● **What you will do**
Each record below should be written out again exactly.

Material for the task START

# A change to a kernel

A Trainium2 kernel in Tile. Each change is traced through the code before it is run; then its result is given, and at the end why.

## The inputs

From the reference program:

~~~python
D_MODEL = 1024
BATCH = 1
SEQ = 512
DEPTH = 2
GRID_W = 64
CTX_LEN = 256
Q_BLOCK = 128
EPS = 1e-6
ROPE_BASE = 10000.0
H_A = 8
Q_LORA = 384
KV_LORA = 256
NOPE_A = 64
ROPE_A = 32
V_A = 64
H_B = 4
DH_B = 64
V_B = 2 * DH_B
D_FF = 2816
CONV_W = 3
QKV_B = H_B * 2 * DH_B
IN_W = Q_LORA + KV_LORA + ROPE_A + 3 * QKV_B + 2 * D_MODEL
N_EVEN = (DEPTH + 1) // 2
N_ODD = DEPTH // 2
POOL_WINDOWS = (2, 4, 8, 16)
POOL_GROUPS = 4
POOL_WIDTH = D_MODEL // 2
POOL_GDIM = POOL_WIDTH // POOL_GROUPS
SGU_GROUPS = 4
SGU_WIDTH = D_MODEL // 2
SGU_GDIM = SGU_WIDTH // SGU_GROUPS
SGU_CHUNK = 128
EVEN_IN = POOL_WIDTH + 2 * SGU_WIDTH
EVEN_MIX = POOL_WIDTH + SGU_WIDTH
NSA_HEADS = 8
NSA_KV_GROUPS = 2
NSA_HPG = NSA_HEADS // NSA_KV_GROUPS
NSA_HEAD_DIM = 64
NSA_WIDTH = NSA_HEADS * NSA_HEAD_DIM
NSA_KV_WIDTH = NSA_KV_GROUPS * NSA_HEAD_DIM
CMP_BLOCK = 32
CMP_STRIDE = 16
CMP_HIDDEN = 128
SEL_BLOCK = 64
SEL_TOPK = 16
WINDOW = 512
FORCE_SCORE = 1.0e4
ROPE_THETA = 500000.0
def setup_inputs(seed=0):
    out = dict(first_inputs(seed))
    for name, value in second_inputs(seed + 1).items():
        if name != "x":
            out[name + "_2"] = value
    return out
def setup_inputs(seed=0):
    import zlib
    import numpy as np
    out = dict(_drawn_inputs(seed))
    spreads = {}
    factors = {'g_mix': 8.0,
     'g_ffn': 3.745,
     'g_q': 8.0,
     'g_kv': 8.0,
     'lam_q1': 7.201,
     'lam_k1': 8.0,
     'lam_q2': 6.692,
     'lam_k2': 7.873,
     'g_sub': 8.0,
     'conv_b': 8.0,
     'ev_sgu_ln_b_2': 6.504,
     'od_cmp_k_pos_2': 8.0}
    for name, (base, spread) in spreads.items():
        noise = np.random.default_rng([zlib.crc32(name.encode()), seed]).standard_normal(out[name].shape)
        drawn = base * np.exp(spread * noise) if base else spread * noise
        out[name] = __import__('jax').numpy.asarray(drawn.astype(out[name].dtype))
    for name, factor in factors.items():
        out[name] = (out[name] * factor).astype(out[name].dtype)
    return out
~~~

Material for the task END

● **Solution below**
# A change to a kernel

A Trainium2 kernel in Tile. Each change is traced through the code before it is run; then its result is given, and at the end why.

## The inputs

From the reference program:

~~~python
D_MODEL = 1024
BATCH = 1
SEQ = 512
DEPTH = 2
GRID_W = 64
CTX_LEN = 256
Q_BLOCK = 128
EPS = 1e-6
ROPE_BASE = 10000.0
H_A = 8
Q_LORA = 384
KV_LORA = 256
NOPE_A = 64
ROPE_A = 32
V_A = 64
H_B = 4
DH_B = 64
V_B = 2 * DH_B
D_FF = 2816
CONV_W = 3
QKV_B = H_B * 2 * DH_B
IN_W = Q_LORA + KV_LORA + ROPE_A + 3 * QKV_B + 2 * D_MODEL
N_EVEN = (DEPTH + 1) // 2
N_ODD = DEPTH // 2
POOL_WINDOWS = (2, 4, 8, 16)
POOL_GROUPS = 4
POOL_WIDTH = D_MODEL // 2
POOL_GDIM = POOL_WIDTH // POOL_GROUPS
SGU_GROUPS = 4
SGU_WIDTH = D_MODEL // 2
SGU_GDIM = SGU_WIDTH // SGU_GROUPS
SGU_CHUNK = 128
EVEN_IN = POOL_WIDTH + 2 * SGU_WIDTH
EVEN_MIX = POOL_WIDTH + SGU_WIDTH
NSA_HEADS = 8
NSA_KV_GROUPS = 2
NSA_HPG = NSA_HEADS // NSA_KV_GROUPS
NSA_HEAD_DIM = 64
NSA_WIDTH = NSA_HEADS * NSA_HEAD_DIM
NSA_KV_WIDTH = NSA_KV_GROUPS * NSA_HEAD_DIM
CMP_BLOCK = 32
CMP_STRIDE = 16
CMP_HIDDEN = 128
SEL_BLOCK = 64
SEL_TOPK = 16
WINDOW = 512
FORCE_SCORE = 1.0e4
ROPE_THETA = 500000.0
def setup_inputs(seed=0):
    out = dict(first_inputs(seed))
    for name, value in second_inputs(seed + 1).items():
        if name != "x":
            out[name + "_2"] = value
    return out
def setup_inputs(seed=0):
    import zlib
    import numpy as np
    out = dict(_drawn_inputs(seed))
    spreads = {}
    factors = {'g_mix': 8.0,
     'g_ffn': 3.745,
     'g_q': 8.0,
     'g_kv': 8.0,
     'lam_q1': 7.201,
     'lam_k1': 8.0,
     'lam_q2': 6.692,
     'lam_k2': 7.873,
     'g_sub': 8.0,
     'conv_b': 8.0,
     'ev_sgu_ln_b_2': 6.504,
     'od_cmp_k_pos_2': 8.0}
    for name, (base, spread) in spreads.items():
        noise = np.random.default_rng([zlib.crc32(name.encode()), seed]).standard_normal(out[name].shape)
        drawn = base * np.exp(spread * noise) if base else spread * noise
        out[name] = __import__('jax').numpy.asarray(drawn.astype(out[name].dtype))
    for name, factor in factors.items():
        out[name] = (out[name] * factor).astype(out[name].dtype)
    return out
~~~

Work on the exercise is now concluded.